What lines of the data below include the word "program"? Report them by copying each.

- [PROVIDED ENTRIES]
>>

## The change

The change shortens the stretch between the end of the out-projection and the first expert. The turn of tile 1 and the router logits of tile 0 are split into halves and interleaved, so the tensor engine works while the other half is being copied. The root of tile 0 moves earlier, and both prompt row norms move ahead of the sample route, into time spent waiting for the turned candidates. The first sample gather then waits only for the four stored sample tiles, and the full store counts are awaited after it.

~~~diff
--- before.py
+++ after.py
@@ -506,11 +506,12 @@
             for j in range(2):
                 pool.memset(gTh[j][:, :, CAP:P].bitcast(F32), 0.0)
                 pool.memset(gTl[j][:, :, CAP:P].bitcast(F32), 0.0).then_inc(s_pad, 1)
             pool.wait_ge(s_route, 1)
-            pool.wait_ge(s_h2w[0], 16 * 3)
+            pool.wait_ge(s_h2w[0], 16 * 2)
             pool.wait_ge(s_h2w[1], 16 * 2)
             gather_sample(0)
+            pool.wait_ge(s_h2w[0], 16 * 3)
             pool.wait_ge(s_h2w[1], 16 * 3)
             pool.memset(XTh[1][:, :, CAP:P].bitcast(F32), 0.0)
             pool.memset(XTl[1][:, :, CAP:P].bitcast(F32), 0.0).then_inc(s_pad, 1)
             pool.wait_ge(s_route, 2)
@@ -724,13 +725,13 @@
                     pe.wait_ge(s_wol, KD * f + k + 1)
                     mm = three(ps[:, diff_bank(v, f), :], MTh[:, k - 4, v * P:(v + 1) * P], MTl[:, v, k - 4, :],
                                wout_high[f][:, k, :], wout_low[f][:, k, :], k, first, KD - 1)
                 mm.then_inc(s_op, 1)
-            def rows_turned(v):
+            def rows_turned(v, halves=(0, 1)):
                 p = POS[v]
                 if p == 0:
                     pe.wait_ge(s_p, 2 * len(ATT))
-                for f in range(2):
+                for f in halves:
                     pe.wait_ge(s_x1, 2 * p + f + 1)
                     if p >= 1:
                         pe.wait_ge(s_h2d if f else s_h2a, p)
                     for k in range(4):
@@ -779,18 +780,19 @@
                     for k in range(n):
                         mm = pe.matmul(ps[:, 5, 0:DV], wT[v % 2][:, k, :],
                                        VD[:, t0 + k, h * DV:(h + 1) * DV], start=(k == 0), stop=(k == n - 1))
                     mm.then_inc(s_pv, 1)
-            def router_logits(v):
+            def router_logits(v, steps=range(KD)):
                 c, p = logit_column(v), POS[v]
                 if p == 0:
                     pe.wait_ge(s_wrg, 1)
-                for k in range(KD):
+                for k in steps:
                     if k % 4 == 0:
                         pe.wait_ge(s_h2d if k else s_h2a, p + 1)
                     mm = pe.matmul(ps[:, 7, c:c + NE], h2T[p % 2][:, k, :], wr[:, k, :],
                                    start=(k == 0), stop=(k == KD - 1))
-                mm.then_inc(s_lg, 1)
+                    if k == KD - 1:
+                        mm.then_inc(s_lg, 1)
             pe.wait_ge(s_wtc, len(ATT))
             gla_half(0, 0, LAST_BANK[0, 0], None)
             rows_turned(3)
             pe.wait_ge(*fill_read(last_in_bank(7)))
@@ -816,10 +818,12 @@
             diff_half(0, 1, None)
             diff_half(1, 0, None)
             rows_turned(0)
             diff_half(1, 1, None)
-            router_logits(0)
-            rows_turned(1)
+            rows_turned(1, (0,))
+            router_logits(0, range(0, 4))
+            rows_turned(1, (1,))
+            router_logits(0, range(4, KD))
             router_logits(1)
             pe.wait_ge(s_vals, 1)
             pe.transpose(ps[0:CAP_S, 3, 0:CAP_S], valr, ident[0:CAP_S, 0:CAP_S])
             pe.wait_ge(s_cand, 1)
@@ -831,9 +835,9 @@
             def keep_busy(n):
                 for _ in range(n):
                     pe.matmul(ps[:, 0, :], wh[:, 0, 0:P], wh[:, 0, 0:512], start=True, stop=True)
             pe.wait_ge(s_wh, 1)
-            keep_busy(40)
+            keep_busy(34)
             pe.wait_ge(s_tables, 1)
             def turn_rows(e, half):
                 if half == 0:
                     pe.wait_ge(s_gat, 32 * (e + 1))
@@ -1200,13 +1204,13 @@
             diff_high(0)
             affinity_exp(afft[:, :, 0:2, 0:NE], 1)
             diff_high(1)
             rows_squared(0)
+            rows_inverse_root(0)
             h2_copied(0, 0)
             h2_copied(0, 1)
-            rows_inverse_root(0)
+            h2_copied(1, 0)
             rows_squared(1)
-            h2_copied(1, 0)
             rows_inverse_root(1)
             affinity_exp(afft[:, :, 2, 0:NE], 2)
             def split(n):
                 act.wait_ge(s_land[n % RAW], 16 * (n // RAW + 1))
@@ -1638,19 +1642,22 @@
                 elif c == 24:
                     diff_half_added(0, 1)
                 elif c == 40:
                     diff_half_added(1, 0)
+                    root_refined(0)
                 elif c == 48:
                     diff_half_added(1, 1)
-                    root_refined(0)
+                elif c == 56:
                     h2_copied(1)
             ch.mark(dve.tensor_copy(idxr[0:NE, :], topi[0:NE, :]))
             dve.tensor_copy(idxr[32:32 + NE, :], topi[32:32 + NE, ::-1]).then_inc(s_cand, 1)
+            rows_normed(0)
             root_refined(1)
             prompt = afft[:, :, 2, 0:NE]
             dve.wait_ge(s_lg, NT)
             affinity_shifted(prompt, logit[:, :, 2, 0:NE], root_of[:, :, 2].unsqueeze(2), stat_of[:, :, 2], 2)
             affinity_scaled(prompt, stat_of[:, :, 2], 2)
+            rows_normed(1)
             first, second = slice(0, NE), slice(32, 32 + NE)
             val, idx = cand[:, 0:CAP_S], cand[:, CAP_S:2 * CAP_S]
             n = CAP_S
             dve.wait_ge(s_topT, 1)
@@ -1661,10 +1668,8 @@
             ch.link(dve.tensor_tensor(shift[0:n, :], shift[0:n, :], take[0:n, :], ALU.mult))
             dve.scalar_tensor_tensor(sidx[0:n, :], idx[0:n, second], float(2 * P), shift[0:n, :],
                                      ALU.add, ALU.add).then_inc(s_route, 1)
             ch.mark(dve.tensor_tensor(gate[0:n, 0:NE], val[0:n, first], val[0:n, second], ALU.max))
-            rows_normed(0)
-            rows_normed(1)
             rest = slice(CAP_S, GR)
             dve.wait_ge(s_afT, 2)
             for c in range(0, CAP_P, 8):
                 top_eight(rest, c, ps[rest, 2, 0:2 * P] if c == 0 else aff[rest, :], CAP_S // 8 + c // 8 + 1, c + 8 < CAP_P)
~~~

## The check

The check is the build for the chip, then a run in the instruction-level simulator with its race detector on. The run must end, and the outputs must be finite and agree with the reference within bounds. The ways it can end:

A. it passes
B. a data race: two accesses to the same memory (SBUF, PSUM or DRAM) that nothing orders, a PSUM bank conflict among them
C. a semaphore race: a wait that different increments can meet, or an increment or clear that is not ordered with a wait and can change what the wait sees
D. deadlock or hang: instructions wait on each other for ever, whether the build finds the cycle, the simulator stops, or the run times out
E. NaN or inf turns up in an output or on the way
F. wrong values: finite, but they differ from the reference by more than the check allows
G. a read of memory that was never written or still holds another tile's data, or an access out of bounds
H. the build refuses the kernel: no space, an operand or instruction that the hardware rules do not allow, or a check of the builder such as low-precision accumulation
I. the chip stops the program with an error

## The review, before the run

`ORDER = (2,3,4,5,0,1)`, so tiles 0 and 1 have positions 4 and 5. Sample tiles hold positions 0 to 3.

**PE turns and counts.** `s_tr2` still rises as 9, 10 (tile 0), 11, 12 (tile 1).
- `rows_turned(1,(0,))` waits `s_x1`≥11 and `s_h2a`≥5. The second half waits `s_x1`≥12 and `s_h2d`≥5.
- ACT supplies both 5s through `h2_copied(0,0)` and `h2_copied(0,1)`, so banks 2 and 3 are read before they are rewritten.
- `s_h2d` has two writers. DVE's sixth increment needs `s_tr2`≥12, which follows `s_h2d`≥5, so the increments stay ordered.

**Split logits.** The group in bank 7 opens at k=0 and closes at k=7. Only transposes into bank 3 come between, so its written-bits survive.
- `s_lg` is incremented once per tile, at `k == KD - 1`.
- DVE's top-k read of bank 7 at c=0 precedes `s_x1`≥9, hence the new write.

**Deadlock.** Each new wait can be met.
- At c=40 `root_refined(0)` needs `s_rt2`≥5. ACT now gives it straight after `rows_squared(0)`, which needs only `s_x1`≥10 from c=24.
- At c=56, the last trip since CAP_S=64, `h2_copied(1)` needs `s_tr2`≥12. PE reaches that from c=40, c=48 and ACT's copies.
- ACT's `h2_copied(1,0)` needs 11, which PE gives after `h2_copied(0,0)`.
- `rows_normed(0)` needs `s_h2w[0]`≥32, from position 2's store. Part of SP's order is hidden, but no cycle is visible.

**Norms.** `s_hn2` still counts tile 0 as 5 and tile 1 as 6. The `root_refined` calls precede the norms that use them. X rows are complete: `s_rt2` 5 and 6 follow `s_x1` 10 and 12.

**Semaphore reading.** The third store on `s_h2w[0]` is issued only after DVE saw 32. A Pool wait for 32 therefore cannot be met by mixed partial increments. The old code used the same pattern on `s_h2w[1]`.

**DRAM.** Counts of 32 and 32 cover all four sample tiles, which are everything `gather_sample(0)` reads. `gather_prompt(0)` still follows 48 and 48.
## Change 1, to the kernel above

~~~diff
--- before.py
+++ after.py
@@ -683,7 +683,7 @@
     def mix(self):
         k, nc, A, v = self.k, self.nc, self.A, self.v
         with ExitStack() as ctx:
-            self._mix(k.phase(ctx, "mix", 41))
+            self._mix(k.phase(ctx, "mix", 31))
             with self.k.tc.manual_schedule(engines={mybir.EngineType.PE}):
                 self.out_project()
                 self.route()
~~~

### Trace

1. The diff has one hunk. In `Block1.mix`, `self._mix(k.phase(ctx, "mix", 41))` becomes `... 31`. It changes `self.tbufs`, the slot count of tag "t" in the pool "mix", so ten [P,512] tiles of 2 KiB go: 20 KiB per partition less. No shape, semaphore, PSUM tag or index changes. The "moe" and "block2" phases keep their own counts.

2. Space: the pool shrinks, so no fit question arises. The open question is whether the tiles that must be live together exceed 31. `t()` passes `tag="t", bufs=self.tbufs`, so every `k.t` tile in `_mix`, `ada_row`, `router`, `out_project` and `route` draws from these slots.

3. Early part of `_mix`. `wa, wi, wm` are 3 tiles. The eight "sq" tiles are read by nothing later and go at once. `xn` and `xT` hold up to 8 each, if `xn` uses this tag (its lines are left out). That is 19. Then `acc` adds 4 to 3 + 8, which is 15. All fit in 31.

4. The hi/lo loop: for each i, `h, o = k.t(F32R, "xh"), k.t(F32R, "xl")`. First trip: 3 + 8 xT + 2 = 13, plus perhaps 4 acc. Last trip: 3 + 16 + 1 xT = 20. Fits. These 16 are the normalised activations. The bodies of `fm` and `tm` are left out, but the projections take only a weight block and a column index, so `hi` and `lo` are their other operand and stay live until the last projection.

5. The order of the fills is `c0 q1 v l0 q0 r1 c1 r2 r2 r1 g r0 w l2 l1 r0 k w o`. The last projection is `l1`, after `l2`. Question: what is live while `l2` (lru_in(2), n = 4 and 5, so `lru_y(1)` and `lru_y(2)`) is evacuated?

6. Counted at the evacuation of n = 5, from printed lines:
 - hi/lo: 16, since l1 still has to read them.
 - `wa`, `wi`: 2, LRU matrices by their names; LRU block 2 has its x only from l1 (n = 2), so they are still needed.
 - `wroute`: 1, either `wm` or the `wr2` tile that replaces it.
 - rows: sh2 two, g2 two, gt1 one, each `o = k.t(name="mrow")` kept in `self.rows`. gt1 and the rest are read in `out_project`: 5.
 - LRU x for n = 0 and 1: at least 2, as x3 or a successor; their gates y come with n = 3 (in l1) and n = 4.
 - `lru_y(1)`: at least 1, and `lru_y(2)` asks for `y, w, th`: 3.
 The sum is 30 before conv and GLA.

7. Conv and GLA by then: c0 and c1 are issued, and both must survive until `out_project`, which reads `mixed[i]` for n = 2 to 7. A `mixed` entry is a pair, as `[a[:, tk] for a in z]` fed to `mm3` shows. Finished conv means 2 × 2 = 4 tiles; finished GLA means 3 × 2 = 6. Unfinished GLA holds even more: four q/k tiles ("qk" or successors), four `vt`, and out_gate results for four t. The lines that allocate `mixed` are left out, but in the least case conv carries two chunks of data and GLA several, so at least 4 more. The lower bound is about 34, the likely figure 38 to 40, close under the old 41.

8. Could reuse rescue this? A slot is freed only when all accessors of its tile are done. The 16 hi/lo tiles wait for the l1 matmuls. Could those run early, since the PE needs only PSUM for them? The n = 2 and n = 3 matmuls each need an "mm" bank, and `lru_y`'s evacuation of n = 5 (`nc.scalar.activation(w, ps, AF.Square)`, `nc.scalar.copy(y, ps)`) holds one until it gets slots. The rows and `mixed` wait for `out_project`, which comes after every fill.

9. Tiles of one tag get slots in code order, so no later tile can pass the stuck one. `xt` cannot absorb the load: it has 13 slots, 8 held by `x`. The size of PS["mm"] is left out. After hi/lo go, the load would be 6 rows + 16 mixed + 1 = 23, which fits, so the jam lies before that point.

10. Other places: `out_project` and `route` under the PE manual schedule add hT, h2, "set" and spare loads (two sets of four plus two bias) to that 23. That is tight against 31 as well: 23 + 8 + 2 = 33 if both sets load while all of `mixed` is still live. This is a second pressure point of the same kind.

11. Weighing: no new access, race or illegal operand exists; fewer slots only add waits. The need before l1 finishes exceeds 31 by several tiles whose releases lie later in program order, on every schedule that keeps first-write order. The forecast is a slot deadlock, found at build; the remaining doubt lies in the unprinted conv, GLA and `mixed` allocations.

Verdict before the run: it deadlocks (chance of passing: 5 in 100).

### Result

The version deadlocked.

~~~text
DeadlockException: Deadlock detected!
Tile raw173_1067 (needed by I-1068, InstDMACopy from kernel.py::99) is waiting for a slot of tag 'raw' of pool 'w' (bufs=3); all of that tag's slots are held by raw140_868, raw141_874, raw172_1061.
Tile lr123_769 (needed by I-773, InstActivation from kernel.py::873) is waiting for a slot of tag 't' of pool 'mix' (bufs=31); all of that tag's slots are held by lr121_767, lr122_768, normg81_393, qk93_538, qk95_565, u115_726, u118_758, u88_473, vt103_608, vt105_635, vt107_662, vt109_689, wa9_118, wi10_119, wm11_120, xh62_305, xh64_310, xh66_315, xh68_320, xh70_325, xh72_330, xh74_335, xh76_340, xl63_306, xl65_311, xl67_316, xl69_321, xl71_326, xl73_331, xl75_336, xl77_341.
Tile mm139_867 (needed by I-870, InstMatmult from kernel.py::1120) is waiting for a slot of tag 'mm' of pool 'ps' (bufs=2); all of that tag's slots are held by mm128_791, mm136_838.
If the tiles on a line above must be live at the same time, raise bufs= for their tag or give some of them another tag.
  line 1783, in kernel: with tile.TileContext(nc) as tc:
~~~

<<

- [EXERCISE OUTPUT]
I. the chip stops the program with an error
11. Weighing: no new access, race or illegal operand exists; fewer slots only add waits. The need before l1 finishes exceeds 31 by several tiles whose releases lie later in program order, on every schedule that keeps first-write order. The forecast is a slot deadlock, found at build; the remaining doubt lies in the unprinted conv, GLA and `mixed` allocations.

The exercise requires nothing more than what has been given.